### Information shown
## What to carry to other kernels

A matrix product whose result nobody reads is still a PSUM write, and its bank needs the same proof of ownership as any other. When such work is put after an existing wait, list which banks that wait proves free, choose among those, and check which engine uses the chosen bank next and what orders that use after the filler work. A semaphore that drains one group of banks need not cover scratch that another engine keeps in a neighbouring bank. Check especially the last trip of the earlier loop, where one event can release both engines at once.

...

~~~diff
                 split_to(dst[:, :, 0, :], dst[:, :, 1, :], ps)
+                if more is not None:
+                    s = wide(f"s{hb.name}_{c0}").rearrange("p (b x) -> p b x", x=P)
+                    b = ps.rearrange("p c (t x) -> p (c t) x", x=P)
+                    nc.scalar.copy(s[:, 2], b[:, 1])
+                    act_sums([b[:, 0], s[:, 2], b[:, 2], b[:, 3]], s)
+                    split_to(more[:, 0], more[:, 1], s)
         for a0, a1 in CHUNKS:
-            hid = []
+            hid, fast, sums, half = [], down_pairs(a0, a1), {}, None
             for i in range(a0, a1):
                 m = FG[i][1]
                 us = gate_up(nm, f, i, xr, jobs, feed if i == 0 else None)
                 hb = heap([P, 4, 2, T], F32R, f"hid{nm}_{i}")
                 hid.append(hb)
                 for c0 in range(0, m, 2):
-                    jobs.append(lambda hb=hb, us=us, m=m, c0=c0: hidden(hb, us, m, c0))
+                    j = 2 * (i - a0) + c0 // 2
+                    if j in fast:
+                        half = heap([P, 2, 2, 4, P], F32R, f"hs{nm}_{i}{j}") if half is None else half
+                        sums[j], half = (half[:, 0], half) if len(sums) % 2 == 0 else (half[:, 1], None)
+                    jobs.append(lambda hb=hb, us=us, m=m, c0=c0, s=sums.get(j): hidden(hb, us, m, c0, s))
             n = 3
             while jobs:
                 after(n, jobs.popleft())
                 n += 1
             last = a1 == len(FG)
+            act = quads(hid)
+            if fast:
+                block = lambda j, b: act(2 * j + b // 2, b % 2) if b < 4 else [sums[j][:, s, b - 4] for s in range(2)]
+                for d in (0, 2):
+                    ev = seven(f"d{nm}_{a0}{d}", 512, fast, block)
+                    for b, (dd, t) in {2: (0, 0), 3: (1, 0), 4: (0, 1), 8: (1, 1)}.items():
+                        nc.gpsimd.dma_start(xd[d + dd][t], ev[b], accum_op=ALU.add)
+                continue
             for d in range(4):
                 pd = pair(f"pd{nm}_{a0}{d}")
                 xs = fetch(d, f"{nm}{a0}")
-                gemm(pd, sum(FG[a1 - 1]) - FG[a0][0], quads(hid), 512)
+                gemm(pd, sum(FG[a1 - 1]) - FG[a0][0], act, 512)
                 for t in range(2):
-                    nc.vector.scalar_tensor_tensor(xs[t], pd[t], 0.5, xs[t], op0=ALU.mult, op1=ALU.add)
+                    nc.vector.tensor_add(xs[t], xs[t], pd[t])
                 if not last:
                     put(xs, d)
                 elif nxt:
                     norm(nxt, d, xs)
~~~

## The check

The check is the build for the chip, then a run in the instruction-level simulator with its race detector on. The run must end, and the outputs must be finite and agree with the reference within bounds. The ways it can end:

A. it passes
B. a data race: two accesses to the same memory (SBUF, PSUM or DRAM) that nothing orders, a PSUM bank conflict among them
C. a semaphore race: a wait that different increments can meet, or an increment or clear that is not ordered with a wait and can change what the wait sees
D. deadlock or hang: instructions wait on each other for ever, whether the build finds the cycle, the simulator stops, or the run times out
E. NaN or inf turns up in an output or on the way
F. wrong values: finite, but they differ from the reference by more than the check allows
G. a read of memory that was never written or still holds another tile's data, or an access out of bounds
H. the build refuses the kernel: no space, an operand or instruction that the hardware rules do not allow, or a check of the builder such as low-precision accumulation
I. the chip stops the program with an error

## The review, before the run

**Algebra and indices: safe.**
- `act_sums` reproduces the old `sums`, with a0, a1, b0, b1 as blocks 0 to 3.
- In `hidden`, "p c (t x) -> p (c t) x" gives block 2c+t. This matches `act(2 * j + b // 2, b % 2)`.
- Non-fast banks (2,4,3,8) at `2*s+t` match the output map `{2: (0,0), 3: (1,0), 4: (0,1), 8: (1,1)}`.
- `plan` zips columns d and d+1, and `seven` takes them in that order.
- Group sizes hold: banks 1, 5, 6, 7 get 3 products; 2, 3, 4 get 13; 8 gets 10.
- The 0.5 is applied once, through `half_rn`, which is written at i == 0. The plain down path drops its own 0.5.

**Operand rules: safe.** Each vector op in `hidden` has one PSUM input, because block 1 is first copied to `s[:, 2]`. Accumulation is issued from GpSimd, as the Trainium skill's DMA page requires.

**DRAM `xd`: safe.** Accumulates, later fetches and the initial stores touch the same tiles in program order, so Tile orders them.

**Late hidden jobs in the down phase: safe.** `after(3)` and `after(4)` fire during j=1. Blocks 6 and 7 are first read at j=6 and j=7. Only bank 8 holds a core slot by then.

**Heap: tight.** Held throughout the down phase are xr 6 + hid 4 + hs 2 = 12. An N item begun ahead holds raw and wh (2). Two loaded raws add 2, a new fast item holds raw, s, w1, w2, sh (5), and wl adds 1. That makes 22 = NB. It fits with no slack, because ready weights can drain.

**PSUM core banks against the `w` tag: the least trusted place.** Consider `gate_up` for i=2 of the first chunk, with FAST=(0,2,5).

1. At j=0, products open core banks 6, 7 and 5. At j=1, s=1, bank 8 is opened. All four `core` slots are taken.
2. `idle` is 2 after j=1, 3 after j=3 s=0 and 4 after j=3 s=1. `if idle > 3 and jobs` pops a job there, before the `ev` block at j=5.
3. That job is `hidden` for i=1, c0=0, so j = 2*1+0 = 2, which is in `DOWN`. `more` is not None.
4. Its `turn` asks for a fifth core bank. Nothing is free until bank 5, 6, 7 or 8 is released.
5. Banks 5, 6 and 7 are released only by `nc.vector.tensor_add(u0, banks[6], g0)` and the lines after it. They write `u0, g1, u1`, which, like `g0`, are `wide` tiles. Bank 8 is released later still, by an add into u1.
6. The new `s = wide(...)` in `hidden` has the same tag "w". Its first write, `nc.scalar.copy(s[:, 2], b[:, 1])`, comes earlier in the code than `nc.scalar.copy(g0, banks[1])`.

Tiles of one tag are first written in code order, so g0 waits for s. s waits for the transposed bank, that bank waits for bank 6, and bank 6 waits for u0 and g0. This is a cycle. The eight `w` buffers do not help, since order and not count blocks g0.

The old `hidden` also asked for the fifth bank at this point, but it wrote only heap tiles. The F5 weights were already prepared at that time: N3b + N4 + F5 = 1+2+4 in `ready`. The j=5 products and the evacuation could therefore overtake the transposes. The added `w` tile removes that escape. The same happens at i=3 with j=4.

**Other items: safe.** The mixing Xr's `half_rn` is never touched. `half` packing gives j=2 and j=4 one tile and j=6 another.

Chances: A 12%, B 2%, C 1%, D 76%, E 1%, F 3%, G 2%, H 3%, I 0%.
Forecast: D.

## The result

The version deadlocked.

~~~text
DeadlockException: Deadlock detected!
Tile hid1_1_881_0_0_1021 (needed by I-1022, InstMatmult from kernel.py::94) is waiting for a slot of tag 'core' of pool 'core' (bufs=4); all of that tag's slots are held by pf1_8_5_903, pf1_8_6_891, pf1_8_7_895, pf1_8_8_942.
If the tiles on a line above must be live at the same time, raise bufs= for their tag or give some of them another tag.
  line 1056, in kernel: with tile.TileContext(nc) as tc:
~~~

### To do
The lines above from the one with "blocks 0 to 3." through the one with "- Group sizes" are to be duplicated exactly, ends included, with nothing added.

### Written solution
- `act_sums` reproduces the old `sums`, with a0, a1, b0, b1 as blocks 0 to 3.
- In `hidden`, "p c (t x) -> p (c t) x" gives block 2c+t. This matches `act(2 * j + b // 2, b % 2)`.
- Non-fast banks (2,4,3,8) at `2*s+t` match the output map `{2: (0,0), 3: (1,0), 4: (0,1), 8: (1,1)}`.
- `plan` zips columns d and d+1, and `seven` takes them in that order.
- Group sizes hold: banks 1, 5, 6, 7 get 3 products; 2, 3, 4 get 13; 8 gets 10.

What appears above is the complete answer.